### WHAT IS EXPECTED
What is the number of lines in the data that contain "memset"? Nothing besides that number, please.

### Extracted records
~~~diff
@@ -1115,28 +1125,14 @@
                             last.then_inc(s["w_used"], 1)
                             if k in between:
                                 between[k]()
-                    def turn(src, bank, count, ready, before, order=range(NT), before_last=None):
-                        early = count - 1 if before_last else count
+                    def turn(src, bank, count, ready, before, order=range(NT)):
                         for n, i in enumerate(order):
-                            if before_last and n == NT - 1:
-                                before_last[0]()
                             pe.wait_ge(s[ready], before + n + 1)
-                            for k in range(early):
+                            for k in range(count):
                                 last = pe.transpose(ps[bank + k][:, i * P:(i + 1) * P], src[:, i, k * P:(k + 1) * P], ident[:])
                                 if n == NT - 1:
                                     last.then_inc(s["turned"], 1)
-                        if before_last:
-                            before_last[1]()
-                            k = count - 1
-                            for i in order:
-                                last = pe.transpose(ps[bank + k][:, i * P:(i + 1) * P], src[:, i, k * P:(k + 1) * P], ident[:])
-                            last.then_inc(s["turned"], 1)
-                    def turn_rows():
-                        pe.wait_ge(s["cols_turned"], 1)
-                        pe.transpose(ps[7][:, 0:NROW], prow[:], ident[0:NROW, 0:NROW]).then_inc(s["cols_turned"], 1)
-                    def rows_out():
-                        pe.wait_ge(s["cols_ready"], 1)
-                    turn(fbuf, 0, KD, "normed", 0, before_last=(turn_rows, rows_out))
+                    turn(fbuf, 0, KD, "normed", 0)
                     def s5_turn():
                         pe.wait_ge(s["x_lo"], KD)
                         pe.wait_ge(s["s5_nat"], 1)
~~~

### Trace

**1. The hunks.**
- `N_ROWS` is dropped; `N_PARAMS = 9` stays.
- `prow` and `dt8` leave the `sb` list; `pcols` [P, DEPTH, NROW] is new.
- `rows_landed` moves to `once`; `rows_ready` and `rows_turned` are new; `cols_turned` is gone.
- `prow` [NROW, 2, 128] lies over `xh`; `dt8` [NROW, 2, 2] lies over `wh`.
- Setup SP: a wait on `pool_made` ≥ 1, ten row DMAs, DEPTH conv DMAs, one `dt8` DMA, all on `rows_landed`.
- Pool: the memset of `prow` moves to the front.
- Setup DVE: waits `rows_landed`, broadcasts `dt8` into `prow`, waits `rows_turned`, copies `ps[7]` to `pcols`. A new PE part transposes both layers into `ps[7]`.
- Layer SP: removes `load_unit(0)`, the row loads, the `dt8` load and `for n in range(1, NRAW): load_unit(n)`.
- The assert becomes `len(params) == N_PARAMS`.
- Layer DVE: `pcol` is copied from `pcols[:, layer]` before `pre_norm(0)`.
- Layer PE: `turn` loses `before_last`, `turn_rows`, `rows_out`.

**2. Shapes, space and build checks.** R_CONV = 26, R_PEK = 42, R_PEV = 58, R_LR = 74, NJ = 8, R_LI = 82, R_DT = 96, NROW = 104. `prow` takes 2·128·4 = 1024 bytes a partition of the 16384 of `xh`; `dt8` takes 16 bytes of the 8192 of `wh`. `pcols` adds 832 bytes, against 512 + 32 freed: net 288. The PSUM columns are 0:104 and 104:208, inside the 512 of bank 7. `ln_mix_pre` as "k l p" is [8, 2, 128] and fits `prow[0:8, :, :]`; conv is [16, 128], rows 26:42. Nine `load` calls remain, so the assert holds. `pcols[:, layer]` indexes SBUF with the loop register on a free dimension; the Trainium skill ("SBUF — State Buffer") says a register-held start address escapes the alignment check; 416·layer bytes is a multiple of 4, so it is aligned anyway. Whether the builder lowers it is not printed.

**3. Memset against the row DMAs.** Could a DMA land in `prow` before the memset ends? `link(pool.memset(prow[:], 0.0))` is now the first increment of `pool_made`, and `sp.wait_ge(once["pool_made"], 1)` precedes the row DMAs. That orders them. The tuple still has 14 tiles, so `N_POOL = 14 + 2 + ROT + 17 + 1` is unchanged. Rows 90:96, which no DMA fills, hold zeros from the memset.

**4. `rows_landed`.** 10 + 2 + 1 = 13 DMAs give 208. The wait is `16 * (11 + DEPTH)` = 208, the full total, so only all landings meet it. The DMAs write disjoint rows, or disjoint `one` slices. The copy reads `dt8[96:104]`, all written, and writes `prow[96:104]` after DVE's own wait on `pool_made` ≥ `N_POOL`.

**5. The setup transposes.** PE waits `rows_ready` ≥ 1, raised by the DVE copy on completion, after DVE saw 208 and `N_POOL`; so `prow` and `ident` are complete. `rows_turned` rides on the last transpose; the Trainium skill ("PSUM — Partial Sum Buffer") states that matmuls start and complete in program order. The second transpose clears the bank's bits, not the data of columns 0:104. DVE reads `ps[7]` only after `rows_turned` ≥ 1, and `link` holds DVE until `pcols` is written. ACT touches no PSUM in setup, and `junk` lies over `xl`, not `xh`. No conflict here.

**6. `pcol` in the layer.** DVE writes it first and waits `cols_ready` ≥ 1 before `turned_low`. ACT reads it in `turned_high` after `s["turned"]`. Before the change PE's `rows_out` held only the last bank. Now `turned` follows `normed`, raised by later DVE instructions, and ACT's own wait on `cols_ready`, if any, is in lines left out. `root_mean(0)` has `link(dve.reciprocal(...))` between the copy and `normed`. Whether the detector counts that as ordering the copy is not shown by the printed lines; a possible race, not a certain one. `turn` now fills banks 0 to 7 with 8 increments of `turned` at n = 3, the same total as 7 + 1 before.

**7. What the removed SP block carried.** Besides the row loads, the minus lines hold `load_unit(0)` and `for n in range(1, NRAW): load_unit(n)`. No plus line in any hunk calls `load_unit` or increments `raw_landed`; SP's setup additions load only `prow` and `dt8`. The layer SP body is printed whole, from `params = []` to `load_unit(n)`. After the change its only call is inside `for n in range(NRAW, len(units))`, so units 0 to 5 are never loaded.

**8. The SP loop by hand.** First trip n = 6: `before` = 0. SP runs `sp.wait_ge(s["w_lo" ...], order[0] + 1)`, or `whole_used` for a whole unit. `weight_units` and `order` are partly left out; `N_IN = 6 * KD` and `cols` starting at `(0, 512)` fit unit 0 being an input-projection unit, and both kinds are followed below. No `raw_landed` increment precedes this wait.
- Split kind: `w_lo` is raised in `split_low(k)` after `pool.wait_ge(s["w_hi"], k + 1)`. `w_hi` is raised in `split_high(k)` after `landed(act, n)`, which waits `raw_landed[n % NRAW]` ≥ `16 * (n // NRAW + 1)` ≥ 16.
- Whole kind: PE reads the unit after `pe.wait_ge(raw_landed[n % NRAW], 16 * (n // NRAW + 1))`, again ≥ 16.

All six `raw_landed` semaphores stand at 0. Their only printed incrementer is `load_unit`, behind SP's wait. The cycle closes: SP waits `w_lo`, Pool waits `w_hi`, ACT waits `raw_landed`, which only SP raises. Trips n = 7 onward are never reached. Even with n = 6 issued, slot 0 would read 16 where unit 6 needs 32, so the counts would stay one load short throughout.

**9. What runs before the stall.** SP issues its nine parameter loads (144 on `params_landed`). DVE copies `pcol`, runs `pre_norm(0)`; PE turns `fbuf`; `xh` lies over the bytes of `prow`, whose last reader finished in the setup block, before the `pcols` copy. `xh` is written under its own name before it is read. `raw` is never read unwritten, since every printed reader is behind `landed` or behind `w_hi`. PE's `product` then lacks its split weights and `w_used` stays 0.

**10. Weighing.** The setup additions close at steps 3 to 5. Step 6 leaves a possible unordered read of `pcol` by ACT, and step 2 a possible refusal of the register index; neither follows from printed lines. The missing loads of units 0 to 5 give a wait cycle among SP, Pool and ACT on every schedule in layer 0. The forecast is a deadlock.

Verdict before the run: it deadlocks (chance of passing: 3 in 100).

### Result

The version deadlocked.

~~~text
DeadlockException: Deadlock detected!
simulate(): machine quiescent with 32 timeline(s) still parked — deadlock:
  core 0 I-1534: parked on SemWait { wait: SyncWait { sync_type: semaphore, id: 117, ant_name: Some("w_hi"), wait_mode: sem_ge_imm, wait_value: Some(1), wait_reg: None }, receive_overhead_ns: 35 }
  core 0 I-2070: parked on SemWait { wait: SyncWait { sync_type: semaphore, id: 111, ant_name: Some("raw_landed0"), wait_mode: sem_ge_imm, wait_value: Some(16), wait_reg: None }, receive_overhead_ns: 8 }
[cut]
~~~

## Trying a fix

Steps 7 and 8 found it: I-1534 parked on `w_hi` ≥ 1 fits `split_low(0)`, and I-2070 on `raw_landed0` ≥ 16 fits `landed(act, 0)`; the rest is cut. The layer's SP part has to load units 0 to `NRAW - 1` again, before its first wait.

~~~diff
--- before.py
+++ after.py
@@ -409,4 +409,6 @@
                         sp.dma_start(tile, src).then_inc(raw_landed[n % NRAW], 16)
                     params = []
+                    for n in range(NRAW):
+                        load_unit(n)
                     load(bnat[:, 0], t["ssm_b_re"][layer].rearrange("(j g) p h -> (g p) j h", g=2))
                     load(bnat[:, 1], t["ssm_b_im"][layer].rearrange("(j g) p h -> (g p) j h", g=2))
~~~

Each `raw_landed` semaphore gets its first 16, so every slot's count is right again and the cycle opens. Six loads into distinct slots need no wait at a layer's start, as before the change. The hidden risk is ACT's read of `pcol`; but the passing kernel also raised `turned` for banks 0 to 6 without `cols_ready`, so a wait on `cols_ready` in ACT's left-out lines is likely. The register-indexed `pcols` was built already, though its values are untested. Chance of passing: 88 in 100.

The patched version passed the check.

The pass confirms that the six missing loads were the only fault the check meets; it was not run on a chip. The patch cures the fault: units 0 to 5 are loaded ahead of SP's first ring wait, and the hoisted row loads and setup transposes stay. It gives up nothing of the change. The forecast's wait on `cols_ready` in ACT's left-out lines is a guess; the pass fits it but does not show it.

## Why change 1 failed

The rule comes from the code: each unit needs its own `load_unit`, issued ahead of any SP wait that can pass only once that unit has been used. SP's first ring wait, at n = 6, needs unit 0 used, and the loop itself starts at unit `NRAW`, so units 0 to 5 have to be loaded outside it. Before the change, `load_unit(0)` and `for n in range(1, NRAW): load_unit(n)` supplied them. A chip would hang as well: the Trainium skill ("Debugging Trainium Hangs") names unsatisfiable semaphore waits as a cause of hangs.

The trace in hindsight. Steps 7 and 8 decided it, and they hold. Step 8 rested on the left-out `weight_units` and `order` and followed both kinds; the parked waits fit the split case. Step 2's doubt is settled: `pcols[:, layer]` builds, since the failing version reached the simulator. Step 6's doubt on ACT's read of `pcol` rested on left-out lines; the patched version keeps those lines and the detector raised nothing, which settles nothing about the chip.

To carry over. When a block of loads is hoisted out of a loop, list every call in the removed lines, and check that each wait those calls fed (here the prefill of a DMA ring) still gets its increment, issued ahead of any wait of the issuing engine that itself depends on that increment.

### EXERCISE SOLUTION
2